-------- Data for this task
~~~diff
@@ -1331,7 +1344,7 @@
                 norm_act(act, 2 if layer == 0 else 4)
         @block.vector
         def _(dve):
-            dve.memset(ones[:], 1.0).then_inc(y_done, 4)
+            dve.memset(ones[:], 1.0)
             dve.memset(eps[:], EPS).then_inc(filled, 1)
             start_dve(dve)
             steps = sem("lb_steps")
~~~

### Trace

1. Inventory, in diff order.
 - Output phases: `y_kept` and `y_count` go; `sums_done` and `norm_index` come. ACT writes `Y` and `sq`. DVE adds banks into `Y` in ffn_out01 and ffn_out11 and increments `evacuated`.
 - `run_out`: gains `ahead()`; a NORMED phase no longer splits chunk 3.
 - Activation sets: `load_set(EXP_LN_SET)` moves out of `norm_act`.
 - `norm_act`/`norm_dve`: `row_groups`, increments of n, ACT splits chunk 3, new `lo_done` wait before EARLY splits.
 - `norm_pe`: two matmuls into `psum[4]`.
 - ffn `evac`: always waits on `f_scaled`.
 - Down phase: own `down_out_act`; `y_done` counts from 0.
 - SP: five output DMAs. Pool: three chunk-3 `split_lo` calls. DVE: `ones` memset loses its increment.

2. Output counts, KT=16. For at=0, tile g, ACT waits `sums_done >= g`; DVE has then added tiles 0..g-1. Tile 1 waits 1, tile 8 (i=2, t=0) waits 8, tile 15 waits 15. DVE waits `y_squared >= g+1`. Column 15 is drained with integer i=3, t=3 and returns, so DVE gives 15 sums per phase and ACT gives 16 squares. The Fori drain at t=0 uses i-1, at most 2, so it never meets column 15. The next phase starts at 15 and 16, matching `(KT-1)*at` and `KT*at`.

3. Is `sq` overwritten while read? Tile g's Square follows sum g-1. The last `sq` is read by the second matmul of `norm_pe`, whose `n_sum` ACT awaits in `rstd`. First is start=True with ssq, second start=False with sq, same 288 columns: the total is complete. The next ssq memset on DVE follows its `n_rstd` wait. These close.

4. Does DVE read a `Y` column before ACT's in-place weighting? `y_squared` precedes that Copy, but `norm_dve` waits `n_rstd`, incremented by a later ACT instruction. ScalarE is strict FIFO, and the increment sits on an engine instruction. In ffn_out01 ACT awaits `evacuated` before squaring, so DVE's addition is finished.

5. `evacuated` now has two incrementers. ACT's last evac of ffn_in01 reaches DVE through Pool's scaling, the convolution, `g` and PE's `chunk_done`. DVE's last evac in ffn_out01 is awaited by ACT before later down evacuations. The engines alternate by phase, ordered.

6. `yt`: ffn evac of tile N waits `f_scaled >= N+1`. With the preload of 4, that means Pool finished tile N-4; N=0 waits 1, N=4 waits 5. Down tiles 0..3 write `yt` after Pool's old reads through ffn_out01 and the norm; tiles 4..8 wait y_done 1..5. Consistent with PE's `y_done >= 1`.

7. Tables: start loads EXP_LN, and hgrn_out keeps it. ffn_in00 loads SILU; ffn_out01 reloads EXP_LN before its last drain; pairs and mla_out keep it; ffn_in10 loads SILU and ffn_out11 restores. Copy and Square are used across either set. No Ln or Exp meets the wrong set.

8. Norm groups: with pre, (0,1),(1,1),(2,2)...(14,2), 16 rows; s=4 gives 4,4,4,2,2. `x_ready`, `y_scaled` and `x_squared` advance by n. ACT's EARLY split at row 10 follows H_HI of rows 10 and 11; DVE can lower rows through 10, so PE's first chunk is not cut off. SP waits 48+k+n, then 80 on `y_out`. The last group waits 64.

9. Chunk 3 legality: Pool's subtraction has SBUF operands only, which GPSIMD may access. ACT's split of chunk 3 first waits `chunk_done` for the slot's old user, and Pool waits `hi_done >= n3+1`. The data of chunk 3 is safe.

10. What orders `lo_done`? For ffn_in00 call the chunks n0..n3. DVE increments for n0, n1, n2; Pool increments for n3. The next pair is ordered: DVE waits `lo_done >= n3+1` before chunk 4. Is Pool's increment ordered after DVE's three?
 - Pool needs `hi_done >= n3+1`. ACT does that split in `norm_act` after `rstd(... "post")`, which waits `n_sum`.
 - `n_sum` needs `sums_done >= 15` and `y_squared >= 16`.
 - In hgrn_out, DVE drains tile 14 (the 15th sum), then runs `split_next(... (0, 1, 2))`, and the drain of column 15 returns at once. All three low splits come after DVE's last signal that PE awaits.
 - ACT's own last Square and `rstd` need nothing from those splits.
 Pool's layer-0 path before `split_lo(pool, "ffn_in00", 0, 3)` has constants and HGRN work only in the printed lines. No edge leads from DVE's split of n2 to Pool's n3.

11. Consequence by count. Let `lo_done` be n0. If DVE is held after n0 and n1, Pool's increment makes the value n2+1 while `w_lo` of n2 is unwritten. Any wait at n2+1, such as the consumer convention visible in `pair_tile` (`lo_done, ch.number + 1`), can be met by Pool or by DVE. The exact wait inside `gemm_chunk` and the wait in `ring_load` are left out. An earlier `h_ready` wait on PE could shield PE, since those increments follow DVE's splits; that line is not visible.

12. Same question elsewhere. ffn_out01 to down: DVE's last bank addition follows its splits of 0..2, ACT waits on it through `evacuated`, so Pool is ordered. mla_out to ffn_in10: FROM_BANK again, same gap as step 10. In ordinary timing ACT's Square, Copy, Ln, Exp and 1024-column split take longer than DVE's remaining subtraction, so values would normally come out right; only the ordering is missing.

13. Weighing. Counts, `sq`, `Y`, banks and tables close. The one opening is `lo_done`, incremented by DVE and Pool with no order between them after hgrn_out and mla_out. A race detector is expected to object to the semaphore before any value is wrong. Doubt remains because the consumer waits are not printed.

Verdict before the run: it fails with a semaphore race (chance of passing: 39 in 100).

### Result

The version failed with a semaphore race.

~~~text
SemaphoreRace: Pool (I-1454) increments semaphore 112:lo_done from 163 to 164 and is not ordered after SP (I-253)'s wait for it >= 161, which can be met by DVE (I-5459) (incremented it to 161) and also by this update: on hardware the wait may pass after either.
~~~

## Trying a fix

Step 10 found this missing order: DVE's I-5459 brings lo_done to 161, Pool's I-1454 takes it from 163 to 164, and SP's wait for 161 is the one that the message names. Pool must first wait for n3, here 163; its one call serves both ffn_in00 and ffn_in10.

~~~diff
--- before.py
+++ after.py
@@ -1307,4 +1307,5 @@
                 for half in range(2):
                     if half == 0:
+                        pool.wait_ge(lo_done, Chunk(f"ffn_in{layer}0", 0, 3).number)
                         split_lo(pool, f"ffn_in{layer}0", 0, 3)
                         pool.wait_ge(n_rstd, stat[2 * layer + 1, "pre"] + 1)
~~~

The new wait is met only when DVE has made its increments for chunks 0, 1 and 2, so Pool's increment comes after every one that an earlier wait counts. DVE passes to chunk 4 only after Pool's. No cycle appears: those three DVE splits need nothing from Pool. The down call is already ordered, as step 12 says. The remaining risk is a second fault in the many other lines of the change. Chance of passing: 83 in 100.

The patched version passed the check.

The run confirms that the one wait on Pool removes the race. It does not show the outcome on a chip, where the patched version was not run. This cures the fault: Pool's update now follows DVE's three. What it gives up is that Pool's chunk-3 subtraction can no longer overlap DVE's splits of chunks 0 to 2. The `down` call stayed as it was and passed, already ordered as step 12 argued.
----------------
-------- Data for this task
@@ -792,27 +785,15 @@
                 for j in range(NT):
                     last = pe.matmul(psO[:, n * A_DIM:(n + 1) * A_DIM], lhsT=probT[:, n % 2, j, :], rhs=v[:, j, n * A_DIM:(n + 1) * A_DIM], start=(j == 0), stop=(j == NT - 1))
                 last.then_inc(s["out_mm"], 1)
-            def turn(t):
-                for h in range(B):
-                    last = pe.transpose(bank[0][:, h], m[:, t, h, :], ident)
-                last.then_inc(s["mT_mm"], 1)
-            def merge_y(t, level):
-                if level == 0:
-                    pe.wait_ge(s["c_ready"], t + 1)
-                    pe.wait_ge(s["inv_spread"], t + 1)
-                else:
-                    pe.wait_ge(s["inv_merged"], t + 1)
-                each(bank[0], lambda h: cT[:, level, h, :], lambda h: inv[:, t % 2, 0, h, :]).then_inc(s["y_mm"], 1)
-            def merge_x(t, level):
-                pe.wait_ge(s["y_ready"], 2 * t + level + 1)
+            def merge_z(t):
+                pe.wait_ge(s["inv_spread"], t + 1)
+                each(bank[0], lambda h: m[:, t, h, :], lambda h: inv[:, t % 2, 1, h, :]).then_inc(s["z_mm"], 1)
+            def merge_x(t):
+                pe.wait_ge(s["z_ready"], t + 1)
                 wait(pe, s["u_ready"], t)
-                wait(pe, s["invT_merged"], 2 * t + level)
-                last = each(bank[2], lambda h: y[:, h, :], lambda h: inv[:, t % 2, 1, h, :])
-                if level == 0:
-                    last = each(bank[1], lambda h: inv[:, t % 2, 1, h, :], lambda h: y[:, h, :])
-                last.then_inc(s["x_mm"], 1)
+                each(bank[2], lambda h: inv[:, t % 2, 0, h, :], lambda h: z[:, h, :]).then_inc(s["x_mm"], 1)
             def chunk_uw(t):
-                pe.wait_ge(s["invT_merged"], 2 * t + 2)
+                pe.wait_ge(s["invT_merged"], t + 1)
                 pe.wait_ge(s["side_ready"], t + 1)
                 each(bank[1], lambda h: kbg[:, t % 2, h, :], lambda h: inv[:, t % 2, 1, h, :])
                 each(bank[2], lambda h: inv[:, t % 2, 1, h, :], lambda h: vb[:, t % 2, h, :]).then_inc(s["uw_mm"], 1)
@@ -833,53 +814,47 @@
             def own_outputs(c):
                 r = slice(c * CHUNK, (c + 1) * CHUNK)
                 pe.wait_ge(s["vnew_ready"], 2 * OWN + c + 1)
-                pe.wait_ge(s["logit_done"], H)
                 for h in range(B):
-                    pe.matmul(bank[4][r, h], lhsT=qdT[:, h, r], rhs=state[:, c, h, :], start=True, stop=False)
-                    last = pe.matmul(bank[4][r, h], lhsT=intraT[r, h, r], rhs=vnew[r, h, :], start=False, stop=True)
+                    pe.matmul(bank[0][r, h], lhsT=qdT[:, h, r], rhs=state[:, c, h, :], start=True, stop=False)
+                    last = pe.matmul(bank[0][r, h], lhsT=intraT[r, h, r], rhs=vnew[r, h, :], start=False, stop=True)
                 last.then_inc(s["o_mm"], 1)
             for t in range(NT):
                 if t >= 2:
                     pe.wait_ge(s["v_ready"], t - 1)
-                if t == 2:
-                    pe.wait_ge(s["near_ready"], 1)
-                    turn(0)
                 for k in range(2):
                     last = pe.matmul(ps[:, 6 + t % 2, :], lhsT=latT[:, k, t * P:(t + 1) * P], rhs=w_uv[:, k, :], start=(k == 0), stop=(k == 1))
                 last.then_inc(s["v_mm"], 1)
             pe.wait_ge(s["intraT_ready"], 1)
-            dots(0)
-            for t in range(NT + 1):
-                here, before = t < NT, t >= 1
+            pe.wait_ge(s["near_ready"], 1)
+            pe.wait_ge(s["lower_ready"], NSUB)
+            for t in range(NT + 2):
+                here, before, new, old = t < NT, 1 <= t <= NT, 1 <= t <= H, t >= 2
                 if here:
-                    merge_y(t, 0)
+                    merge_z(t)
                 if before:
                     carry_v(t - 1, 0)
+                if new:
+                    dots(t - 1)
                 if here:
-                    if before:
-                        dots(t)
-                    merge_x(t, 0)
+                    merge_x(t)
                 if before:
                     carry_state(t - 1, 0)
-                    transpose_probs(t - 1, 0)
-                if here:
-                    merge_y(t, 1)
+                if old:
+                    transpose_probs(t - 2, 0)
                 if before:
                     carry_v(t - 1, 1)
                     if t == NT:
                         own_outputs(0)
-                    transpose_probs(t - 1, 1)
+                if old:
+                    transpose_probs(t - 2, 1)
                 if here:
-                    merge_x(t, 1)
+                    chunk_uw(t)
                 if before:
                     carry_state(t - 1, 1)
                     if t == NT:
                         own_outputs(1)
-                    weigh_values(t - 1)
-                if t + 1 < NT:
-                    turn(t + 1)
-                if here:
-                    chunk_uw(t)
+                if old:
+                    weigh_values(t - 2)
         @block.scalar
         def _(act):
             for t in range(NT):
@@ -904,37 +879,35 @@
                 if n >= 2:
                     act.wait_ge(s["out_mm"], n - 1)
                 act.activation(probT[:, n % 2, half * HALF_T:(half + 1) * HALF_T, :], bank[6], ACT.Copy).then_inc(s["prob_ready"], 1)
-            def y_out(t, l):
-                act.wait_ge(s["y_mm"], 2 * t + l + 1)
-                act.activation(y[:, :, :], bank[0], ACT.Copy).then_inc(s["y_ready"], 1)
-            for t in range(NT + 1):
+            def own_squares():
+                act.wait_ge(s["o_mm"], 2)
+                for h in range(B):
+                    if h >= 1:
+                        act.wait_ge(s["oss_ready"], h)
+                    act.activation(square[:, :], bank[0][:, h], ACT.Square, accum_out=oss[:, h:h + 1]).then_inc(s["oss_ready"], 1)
----------------
-------- Data for this task
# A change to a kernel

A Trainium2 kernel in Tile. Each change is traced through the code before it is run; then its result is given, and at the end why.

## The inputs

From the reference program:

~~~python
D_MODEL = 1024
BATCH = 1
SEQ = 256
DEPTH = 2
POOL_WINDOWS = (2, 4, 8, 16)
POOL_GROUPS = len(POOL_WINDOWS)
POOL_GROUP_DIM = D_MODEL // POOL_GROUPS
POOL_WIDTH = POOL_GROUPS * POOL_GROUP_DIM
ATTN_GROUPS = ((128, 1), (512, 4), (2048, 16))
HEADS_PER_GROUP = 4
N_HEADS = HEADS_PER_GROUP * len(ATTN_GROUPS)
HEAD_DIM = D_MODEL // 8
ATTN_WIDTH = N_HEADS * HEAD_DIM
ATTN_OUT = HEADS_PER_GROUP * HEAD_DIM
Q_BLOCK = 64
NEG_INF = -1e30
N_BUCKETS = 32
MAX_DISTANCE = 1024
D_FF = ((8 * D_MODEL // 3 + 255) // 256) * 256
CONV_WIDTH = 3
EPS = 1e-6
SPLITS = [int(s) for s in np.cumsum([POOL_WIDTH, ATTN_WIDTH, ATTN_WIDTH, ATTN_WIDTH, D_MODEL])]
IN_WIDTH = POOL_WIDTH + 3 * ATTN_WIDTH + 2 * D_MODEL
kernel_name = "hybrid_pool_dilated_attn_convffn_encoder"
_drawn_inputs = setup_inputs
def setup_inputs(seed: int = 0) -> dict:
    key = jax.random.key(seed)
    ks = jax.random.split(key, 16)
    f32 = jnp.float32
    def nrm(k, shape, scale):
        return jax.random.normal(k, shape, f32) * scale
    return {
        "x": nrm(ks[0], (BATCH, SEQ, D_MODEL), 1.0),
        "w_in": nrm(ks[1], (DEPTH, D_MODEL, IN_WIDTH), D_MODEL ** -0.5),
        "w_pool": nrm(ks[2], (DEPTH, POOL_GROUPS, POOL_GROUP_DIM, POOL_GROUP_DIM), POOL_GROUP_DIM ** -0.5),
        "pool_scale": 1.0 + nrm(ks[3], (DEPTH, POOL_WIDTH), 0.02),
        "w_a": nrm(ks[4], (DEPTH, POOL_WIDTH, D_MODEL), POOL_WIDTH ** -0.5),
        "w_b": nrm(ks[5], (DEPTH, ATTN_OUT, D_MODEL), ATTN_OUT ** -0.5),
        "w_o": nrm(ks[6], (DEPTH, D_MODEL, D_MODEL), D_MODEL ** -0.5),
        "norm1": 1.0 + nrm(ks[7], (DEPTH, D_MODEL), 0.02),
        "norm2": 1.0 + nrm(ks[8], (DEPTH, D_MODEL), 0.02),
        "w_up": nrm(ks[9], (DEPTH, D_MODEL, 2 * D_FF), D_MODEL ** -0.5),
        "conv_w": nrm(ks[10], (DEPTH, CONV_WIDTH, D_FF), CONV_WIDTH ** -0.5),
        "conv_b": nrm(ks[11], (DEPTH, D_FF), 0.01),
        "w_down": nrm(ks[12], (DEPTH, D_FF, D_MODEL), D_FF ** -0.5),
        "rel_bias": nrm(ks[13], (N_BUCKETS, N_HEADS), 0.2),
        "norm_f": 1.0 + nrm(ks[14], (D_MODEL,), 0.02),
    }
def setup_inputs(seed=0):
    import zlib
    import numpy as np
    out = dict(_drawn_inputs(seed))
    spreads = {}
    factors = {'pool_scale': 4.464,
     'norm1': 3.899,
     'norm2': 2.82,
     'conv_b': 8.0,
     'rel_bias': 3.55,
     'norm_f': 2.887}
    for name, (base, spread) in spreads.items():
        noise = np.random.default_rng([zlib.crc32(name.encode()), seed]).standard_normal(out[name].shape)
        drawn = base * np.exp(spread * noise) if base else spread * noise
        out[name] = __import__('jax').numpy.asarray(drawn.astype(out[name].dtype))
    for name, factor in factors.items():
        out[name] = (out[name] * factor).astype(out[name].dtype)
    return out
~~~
----------------
__About this exercise__.
All that is wanted is an exact copy of the lines above from the one with "- Pool needs" through the one with "11. Consequence by", with both ends included.

__Answer section__.
 - Pool needs `hi_done >= n3+1`. ACT does that split in `norm_act` after `rstd(... "post")`, which waits `n_sum`.
 - `n_sum` needs `sums_done >= 15` and `y_squared >= 16`.
 - In hgrn_out, DVE drains tile 14 (the 15th sum), then runs `split_next(... (0, 1, 2))`, and the drain of column 15 returns at once. All three low splits come after DVE's last signal that PE awaits.
 - ACT's own last Square and `rstd` need nothing from those splits.
 Pool's layer-0 path before `split_lo(pool, "ffn_in00", 0, 3)` has constants and HGRN work only in the printed lines. No edge leads from DVE's split of n2 to Pool's n3.

11. Consequence by count. Let `lo_done` be n0. If DVE is held after n0 and n1, Pool's increment makes the value n2+1 while `w_lo` of n2 is unwritten. Any wait at n2+1, such as the consumer convention visible in `pair_tile` (`lo_done, ch.number + 1`), can be met by Pool or by DVE. The exact wait inside `gemm_chunk` and the wait in `ring_load` are left out. An earlier `h_ready` wait on PE could shield PE, since those increments follow DVE's splits; that line is not visible.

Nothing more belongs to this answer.